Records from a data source
-- Opening Marker --

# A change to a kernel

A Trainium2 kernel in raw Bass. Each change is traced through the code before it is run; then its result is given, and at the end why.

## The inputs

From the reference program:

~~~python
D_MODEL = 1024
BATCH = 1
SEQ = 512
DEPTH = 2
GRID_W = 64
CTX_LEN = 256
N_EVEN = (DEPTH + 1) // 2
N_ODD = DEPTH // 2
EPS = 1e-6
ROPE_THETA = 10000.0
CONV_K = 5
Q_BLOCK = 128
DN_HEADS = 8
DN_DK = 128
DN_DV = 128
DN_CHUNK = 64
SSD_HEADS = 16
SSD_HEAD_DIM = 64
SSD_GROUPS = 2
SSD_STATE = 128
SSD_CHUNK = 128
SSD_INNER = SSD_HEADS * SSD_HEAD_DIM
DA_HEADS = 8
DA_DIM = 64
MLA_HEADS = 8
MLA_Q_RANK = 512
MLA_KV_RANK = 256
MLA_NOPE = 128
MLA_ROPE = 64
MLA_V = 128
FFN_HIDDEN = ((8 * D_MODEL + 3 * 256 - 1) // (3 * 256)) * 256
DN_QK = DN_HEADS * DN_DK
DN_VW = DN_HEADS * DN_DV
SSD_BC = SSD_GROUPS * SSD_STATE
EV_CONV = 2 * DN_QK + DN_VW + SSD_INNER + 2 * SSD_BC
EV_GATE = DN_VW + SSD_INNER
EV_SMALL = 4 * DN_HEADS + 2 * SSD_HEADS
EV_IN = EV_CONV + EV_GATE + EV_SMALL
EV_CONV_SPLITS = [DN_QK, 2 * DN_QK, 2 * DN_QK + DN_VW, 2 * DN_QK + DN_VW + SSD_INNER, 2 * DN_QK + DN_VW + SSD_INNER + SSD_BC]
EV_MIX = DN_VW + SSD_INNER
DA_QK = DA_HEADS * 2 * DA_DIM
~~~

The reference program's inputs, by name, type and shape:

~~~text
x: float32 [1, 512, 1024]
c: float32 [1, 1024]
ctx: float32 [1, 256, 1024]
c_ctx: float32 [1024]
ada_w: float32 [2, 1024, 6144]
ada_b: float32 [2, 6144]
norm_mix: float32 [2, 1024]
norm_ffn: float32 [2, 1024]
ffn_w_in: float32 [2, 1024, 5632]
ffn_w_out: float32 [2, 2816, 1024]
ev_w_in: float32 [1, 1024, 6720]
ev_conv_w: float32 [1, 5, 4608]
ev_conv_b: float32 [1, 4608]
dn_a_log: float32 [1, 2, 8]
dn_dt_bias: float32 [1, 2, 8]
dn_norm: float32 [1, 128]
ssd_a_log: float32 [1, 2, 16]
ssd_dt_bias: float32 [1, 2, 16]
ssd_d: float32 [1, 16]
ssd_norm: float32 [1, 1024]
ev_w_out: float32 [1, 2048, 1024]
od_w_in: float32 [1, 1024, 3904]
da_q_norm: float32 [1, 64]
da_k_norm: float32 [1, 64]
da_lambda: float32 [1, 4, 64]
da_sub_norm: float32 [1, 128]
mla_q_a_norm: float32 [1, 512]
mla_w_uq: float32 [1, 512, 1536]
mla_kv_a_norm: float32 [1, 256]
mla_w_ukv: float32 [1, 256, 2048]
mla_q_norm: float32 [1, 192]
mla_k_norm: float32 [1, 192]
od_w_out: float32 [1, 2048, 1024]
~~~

-- Closing Marker --

Problem requirements: From the records above, copy out the line with "da_k_norm: float32 [1, 64]", the line with "mla_k_norm: float32 [1, 192]", and every line between them, word for word.

Your response:
da_k_norm: float32 [1, 64]
da_lambda: float32 [1, 4, 64]
da_sub_norm: float32 [1, 128]
mla_q_a_norm: float32 [1, 512]
mla_w_uq: float32 [1, 512, 1536]
mla_kv_a_norm: float32 [1, 256]
mla_w_ukv: float32 [1, 256, 2048]
mla_q_norm: float32 [1, 192]
mla_k_norm: float32 [1, 192]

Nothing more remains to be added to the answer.